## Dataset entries
____

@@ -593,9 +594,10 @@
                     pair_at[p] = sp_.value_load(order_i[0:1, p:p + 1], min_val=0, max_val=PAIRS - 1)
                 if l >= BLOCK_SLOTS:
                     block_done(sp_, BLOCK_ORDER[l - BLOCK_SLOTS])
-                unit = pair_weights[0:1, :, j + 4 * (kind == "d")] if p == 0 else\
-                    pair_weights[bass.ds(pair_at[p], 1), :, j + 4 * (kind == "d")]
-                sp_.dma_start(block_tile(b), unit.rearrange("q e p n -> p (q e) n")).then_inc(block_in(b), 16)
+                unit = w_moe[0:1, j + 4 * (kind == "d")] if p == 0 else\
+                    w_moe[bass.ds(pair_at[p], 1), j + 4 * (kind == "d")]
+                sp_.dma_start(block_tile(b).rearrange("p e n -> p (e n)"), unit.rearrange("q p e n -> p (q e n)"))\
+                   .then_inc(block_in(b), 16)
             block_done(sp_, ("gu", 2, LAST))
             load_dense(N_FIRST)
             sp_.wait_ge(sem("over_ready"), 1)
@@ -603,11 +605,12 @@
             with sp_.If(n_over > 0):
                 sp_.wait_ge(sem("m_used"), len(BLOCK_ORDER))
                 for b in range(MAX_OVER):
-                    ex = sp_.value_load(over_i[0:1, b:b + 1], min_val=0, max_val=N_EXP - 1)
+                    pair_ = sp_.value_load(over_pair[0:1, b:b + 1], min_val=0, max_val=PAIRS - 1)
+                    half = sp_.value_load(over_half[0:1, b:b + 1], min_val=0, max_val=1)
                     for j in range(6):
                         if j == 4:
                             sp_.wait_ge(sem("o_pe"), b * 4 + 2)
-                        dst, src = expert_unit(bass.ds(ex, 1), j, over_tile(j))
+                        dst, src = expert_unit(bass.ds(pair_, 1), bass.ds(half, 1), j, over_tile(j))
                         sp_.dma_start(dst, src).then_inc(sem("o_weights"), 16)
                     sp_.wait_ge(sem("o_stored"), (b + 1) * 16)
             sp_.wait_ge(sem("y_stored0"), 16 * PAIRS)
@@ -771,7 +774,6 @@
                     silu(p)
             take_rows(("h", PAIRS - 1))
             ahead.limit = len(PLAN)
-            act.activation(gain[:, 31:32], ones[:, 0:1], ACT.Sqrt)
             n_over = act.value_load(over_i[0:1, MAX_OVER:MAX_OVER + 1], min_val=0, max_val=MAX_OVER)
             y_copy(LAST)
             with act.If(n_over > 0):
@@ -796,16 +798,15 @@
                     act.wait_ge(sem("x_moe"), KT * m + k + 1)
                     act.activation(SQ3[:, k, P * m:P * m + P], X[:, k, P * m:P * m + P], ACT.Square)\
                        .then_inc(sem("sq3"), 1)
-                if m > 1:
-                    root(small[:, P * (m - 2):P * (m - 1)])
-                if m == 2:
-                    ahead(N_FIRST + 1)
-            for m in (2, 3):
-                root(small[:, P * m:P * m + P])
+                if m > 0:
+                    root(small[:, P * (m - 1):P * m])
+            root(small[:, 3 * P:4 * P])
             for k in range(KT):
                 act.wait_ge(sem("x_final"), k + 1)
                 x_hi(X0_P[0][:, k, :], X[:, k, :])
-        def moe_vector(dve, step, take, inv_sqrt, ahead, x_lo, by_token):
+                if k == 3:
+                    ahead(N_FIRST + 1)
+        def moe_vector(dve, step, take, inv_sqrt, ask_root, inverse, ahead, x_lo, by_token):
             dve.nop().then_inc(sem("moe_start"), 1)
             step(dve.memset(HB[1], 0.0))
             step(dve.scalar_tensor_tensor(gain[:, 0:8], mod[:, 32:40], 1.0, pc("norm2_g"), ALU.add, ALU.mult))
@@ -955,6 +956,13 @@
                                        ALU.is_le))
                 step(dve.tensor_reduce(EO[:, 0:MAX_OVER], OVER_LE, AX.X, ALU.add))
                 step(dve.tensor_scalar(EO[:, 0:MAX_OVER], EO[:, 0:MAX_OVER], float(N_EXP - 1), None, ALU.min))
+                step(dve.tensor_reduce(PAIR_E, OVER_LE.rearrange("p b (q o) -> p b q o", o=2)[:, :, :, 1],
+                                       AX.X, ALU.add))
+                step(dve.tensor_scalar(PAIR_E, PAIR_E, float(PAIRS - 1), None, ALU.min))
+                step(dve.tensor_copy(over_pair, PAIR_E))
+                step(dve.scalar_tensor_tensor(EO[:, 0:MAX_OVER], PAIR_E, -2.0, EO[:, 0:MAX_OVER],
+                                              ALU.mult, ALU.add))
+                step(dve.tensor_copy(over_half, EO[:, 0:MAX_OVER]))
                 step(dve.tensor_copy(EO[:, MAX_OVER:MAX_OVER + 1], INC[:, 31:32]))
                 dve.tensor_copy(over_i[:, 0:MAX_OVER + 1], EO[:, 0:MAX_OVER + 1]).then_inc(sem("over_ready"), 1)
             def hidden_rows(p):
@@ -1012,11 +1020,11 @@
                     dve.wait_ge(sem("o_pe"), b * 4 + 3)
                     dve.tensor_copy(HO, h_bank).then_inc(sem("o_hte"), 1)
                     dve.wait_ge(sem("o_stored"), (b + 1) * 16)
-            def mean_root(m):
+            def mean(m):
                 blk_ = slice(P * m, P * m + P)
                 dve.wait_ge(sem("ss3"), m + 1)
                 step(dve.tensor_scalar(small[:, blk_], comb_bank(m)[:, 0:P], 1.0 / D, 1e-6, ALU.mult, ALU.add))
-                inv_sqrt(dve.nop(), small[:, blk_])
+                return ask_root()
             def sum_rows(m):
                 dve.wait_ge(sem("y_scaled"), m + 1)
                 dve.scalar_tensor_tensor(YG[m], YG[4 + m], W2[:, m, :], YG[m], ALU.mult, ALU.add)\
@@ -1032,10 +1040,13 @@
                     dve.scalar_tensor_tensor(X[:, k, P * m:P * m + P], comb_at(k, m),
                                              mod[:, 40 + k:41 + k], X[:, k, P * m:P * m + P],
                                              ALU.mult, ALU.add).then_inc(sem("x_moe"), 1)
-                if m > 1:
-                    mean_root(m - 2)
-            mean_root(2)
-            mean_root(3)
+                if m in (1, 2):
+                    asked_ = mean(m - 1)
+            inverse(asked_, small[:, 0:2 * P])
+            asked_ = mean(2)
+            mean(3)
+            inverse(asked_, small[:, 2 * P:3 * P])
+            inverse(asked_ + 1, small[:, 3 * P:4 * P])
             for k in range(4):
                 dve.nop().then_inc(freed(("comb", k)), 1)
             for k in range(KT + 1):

____

## What you will do
The answer should consist solely of the lines from the first line above through the one with "p e n -> p (q", both included, repeated exactly.

## Solution to this exercise
@@ -593,9 +594,10 @@
                     pair_at[p] = sp_.value_load(order_i[0:1, p:p + 1], min_val=0, max_val=PAIRS - 1)
                 if l >= BLOCK_SLOTS:
                     block_done(sp_, BLOCK_ORDER[l - BLOCK_SLOTS])
-                unit = pair_weights[0:1, :, j + 4 * (kind == "d")] if p == 0 else\
-                    pair_weights[bass.ds(pair_at[p], 1), :, j + 4 * (kind == "d")]
-                sp_.dma_start(block_tile(b), unit.rearrange("q e p n -> p (q e) n")).then_inc(block_in(b), 16)
+                unit = w_moe[0:1, j + 4 * (kind == "d")] if p == 0 else\
+                    w_moe[bass.ds(pair_at[p], 1), j + 4 * (kind == "d")]
+                sp_.dma_start(block_tile(b).rearrange("p e n -> p (e n)"), unit.rearrange("q p e n -> p (q e n)"))\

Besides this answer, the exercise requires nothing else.